[Data extracted from a collection]

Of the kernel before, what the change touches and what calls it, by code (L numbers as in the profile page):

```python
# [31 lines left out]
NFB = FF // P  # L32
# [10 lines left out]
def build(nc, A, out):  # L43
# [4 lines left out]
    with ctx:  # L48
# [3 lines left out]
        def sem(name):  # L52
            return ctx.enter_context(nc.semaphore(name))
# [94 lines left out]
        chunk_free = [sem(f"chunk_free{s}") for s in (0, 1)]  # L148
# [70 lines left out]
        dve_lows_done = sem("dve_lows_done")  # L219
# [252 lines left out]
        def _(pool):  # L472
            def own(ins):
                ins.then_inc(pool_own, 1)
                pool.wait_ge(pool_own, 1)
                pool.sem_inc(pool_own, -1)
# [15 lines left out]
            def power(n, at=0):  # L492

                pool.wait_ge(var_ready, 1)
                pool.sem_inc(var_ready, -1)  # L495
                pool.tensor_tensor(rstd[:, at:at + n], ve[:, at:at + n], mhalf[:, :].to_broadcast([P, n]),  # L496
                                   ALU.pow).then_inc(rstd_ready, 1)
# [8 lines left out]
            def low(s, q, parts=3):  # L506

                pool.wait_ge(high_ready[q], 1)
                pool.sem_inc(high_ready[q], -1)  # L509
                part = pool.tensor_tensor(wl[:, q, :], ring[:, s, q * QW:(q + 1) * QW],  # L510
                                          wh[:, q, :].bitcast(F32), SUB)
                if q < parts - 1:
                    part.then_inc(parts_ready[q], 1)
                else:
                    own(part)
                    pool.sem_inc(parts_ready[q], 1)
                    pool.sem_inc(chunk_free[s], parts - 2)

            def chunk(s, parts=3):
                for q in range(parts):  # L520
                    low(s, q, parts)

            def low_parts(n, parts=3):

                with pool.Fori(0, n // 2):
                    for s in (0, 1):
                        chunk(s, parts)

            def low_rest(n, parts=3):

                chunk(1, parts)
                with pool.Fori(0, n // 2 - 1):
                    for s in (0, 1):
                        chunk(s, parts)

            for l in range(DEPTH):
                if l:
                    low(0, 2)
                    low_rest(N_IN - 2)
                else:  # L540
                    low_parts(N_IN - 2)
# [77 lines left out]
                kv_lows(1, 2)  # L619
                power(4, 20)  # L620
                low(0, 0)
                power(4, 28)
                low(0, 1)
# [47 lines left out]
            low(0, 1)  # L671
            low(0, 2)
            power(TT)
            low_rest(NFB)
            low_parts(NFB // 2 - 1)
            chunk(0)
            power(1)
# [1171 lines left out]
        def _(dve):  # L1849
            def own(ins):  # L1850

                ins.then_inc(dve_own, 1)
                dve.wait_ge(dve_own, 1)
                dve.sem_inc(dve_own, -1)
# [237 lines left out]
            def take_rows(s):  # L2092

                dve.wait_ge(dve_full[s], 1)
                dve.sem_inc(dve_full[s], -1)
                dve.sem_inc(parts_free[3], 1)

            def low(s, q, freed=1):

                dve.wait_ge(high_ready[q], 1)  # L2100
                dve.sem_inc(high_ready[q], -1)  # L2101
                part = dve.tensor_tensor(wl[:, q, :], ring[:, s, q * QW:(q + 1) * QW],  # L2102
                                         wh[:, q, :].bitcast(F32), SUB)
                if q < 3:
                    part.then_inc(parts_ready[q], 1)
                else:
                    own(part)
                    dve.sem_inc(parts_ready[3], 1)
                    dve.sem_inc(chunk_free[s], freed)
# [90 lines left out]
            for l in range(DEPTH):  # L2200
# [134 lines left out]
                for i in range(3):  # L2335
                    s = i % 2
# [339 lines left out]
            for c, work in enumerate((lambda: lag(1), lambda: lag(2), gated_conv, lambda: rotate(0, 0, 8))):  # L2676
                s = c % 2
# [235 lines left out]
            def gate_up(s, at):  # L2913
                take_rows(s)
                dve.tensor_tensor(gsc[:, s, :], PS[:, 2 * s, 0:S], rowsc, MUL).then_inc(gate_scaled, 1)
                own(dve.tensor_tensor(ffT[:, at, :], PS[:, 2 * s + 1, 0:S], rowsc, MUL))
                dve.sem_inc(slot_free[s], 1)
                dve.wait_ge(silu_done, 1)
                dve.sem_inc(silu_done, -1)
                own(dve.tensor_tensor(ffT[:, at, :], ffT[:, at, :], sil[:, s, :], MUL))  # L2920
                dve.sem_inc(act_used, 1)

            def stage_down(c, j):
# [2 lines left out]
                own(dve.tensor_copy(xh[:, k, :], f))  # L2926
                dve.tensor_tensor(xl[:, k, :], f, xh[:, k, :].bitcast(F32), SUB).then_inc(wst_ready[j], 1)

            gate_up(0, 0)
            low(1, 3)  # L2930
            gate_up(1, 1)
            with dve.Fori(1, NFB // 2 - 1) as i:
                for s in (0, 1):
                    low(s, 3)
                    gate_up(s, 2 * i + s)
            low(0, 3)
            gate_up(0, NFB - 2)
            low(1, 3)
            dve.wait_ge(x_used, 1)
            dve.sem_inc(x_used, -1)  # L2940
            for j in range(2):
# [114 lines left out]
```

WHAT YOU HAVE TO DO =>
Every line of the data must be written out again word for word.

OUTPUT FOR THIS TASK =>
Of the kernel before, what the change touches and what calls it, by code (L numbers as in the profile page):

```python
# [31 lines left out]
NFB = FF // P  # L32
# [10 lines left out]
def build(nc, A, out):  # L43
# [4 lines left out]
    with ctx:  # L48
# [3 lines left out]
        def sem(name):  # L52
            return ctx.enter_context(nc.semaphore(name))
# [94 lines left out]
        chunk_free = [sem(f"chunk_free{s}") for s in (0, 1)]  # L148
# [70 lines left out]
        dve_lows_done = sem("dve_lows_done")  # L219
# [252 lines left out]
        def _(pool):  # L472
            def own(ins):
                ins.then_inc(pool_own, 1)
                pool.wait_ge(pool_own, 1)
                pool.sem_inc(pool_own, -1)
# [15 lines left out]
            def power(n, at=0):  # L492

                pool.wait_ge(var_ready, 1)
                pool.sem_inc(var_ready, -1)  # L495
                pool.tensor_tensor(rstd[:, at:at + n], ve[:, at:at + n], mhalf[:, :].to_broadcast([P, n]),  # L496
                                   ALU.pow).then_inc(rstd_ready, 1)
# [8 lines left out]
            def low(s, q, parts=3):  # L506

                pool.wait_ge(high_ready[q], 1)
                pool.sem_inc(high_ready[q], -1)  # L509
                part = pool.tensor_tensor(wl[:, q, :], ring[:, s, q * QW:(q + 1) * QW],  # L510
                                          wh[:, q, :].bitcast(F32), SUB)
                if q < parts - 1:
                    part.then_inc(parts_ready[q], 1)
                else:
                    own(part)
                    pool.sem_inc(parts_ready[q], 1)
                    pool.sem_inc(chunk_free[s], parts - 2)

            def chunk(s, parts=3):
                for q in range(parts):  # L520
                    low(s, q, parts)

            def low_parts(n, parts=3):

                with pool.Fori(0, n // 2):
                    for s in (0, 1):
                        chunk(s, parts)

            def low_rest(n, parts=3):

                chunk(1, parts)
                with pool.Fori(0, n // 2 - 1):
                    for s in (0, 1):
                        chunk(s, parts)

            for l in range(DEPTH):
                if l:
                    low(0, 2)
                    low_rest(N_IN - 2)
                else:  # L540
                    low_parts(N_IN - 2)
# [77 lines left out]
                kv_lows(1, 2)  # L619
                power(4, 20)  # L620
                low(0, 0)
                power(4, 28)
                low(0, 1)
# [47 lines left out]
            low(0, 1)  # L671
            low(0, 2)
            power(TT)
            low_rest(NFB)
            low_parts(NFB // 2 - 1)
            chunk(0)
            power(1)
# [1171 lines left out]
        def _(dve):  # L1849
            def own(ins):  # L1850

                ins.then_inc(dve_own, 1)
                dve.wait_ge(dve_own, 1)
                dve.sem_inc(dve_own, -1)
# [237 lines left out]
            def take_rows(s):  # L2092

                dve.wait_ge(dve_full[s], 1)
                dve.sem_inc(dve_full[s], -1)
                dve.sem_inc(parts_free[3], 1)

            def low(s, q, freed=1):

                dve.wait_ge(high_ready[q], 1)  # L2100
                dve.sem_inc(high_ready[q], -1)  # L2101
                part = dve.tensor_tensor(wl[:, q, :], ring[:, s, q * QW:(q + 1) * QW],  # L2102
                                         wh[:, q, :].bitcast(F32), SUB)
                if q < 3:
                    part.then_inc(parts_ready[q], 1)
                else:
                    own(part)
                    dve.sem_inc(parts_ready[3], 1)
                    dve.sem_inc(chunk_free[s], freed)
# [90 lines left out]
            for l in range(DEPTH):  # L2200
# [134 lines left out]
                for i in range(3):  # L2335
                    s = i % 2
# [339 lines left out]
            for c, work in enumerate((lambda: lag(1), lambda: lag(2), gated_conv, lambda: rotate(0, 0, 8))):  # L2676
                s = c % 2
# [235 lines left out]
            def gate_up(s, at):  # L2913
                take_rows(s)
                dve.tensor_tensor(gsc[:, s, :], PS[:, 2 * s, 0:S], rowsc, MUL).then_inc(gate_scaled, 1)
                own(dve.tensor_tensor(ffT[:, at, :], PS[:, 2 * s + 1, 0:S], rowsc, MUL))
                dve.sem_inc(slot_free[s], 1)
                dve.wait_ge(silu_done, 1)
                dve.sem_inc(silu_done, -1)
                own(dve.tensor_tensor(ffT[:, at, :], ffT[:, at, :], sil[:, s, :], MUL))  # L2920
                dve.sem_inc(act_used, 1)

            def stage_down(c, j):
# [2 lines left out]
                own(dve.tensor_copy(xh[:, k, :], f))  # L2926
                dve.tensor_tensor(xl[:, k, :], f, xh[:, k, :].bitcast(F32), SUB).then_inc(wst_ready[j], 1)

            gate_up(0, 0)
            low(1, 3)  # L2930
            gate_up(1, 1)
            with dve.Fori(1, NFB // 2 - 1) as i:
                for s in (0, 1):
                    low(s, 3)
                    gate_up(s, 2 * i + s)
            low(0, 3)
            gate_up(0, NFB - 2)
            low(1, 3)
            dve.wait_ge(x_used, 1)
            dve.sem_inc(x_used, -1)  # L2940
            for j in range(2):
# [114 lines left out]
```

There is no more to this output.